__Prompt__: Pull from the data below each line where the word "sections" occurs, and copy it.

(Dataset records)
..........
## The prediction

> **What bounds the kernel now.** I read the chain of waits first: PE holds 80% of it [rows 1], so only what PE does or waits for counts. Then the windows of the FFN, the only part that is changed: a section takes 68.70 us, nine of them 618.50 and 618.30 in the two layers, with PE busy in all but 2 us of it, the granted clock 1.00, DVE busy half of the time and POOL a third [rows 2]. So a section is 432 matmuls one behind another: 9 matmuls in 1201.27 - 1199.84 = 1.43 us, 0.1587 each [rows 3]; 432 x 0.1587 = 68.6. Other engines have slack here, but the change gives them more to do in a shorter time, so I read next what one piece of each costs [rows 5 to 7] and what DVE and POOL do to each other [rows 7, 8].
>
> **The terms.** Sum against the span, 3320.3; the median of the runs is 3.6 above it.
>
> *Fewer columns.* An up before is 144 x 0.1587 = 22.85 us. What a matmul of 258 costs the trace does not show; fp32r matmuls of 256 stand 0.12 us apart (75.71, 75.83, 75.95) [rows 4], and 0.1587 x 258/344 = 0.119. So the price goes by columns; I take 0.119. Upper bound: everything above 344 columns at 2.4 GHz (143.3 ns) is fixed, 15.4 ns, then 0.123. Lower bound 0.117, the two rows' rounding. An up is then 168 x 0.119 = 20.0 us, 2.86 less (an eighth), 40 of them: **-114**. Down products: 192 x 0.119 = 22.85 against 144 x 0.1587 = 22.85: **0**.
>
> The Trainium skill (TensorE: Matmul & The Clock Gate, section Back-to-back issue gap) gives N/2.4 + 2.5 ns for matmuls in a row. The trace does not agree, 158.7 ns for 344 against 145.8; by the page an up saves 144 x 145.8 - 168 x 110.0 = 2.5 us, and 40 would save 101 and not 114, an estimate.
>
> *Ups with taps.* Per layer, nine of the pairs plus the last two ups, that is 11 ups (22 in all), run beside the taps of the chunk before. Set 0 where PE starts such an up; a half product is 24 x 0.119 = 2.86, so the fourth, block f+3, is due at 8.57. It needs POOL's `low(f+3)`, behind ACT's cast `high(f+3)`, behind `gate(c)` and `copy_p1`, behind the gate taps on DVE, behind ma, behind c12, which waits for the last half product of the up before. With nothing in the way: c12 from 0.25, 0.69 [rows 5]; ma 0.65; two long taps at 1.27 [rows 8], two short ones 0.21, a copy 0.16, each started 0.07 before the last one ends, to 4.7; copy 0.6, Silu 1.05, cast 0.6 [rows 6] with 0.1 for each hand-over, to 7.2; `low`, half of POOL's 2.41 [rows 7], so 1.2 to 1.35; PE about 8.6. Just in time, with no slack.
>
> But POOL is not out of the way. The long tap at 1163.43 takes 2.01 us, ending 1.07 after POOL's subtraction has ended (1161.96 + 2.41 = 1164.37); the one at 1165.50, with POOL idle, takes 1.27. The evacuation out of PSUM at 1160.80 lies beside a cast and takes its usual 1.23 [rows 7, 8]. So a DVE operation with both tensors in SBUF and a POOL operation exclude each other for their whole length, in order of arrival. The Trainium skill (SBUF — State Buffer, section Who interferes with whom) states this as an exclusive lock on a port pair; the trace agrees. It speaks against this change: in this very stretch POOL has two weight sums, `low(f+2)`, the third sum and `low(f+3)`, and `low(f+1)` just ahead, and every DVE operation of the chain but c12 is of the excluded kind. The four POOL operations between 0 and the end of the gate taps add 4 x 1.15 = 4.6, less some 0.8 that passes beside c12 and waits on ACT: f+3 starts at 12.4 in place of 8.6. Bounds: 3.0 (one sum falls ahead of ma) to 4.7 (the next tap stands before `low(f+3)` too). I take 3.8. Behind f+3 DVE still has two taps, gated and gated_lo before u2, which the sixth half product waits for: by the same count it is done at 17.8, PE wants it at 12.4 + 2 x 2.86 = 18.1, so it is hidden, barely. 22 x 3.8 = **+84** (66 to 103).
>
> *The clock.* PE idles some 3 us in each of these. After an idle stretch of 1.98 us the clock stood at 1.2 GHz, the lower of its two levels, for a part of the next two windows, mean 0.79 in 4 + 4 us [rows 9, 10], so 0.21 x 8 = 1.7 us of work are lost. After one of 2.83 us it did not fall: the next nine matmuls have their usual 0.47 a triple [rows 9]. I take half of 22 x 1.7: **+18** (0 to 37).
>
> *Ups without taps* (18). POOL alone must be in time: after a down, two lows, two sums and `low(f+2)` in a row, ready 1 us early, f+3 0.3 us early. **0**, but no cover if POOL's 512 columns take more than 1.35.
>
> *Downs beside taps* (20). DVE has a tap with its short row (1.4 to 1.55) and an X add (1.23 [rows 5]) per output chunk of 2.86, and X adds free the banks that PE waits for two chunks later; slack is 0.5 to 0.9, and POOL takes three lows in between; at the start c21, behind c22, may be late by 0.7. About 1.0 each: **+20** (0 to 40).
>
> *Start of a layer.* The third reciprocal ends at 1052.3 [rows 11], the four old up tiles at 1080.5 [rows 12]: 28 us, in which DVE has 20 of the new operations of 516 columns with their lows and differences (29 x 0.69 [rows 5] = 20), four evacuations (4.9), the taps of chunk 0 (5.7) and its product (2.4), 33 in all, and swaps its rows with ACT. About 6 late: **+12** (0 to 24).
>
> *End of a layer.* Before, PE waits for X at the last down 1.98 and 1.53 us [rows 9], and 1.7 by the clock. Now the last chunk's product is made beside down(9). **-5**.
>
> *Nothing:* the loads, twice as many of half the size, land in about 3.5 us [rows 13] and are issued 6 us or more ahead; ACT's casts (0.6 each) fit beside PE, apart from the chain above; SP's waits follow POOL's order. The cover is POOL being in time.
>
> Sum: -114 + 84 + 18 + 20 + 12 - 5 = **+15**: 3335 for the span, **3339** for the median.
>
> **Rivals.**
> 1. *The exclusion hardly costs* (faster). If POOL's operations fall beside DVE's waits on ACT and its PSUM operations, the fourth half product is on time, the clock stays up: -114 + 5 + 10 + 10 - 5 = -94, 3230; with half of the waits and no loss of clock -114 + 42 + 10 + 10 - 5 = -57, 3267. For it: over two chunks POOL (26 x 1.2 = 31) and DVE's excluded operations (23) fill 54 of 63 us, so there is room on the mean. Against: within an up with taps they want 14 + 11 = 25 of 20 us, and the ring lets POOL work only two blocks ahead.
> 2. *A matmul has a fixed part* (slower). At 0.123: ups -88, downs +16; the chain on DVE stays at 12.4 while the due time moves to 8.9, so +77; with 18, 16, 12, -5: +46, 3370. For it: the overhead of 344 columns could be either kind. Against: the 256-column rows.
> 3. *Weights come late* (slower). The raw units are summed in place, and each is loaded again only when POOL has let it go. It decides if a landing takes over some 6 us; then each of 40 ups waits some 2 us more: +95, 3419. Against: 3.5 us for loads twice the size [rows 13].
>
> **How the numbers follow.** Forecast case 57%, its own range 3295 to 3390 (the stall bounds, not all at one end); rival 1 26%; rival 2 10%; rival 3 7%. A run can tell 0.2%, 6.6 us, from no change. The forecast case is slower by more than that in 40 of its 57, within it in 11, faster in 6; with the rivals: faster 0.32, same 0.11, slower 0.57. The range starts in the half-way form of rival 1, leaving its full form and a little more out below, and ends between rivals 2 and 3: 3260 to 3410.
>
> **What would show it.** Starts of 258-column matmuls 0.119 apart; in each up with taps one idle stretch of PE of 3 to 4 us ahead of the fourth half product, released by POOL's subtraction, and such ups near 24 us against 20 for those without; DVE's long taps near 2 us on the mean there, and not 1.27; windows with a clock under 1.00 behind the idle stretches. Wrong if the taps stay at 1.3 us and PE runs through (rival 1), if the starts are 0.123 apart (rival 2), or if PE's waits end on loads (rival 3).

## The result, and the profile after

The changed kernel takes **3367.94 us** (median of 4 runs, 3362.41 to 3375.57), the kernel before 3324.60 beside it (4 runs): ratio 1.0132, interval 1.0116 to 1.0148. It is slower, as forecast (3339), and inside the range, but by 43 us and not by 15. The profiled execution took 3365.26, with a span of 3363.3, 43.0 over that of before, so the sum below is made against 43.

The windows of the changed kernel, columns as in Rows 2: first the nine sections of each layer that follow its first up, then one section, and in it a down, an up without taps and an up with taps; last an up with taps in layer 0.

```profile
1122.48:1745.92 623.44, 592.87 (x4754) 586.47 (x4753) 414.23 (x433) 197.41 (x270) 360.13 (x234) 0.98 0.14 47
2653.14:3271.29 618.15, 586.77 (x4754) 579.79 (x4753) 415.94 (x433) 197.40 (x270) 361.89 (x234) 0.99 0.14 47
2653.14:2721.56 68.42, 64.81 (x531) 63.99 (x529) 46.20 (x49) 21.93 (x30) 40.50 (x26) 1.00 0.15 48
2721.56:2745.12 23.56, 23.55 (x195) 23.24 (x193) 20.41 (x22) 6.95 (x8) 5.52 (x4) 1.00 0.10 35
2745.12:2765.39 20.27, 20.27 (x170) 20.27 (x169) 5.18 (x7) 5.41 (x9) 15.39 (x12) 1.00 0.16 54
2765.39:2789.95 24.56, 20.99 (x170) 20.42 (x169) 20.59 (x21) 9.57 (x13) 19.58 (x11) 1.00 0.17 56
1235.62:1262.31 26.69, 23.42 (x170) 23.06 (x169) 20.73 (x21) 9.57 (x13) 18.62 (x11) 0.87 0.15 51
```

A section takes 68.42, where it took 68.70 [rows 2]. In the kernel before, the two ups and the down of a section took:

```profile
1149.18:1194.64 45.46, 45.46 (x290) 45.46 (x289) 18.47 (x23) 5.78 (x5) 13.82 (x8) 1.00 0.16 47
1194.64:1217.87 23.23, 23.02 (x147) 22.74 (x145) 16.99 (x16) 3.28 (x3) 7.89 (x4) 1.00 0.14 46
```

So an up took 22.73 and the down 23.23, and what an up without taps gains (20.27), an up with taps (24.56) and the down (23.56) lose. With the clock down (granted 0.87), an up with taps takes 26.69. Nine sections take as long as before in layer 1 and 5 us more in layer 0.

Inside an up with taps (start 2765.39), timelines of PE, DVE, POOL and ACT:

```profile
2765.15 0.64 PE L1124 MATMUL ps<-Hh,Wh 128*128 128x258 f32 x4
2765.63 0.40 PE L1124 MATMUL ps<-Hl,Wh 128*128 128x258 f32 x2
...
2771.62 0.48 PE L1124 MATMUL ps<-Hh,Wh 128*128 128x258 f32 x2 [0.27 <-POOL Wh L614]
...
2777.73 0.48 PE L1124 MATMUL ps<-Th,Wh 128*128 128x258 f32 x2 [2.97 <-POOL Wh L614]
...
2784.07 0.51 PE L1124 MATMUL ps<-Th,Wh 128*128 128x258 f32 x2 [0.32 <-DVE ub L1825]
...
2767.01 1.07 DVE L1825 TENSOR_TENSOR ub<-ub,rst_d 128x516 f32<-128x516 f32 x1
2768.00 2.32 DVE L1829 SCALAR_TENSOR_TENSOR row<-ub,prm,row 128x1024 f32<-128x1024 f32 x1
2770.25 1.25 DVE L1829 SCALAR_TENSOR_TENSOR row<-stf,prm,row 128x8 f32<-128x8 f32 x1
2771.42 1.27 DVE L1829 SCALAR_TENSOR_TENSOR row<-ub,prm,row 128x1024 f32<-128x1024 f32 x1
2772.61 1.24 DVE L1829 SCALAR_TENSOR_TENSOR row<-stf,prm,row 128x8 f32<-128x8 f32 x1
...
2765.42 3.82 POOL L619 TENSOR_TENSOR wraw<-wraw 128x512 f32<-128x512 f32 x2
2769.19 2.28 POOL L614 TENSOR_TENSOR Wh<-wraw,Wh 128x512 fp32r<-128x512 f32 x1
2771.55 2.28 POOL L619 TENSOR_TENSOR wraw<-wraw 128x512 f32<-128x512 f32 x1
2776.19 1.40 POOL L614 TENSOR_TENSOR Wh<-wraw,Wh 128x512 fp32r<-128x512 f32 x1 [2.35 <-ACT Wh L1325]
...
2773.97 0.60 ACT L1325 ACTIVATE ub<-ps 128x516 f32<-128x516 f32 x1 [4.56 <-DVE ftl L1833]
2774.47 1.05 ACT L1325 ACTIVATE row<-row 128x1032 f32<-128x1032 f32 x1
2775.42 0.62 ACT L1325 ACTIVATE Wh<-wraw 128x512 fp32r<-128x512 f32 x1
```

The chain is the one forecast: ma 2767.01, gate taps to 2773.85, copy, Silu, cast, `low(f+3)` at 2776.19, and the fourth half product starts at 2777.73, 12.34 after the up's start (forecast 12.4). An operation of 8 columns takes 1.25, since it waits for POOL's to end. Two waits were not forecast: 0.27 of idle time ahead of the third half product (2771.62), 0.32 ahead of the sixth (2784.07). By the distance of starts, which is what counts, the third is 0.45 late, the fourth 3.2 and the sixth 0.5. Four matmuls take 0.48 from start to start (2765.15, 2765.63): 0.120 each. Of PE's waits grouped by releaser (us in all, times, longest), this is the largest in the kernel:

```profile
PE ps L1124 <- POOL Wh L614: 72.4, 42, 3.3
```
..........
__Solution to this exercise__:
The windows of the changed kernel, columns as in Rows 2: first the nine sections of each layer that follow its first up, then one section, and in it a down, an up without taps and an up with taps; last an up with taps in layer 0.
So an up took 22.73 and the down 23.23, and what an up without taps gains (20.27), an up with taps (24.56) and the down (23.56) lose. With the clock down (granted 0.87), an up with taps takes 26.69. Nine sections take as long as before in layer 1 and 5 us more in layer 0.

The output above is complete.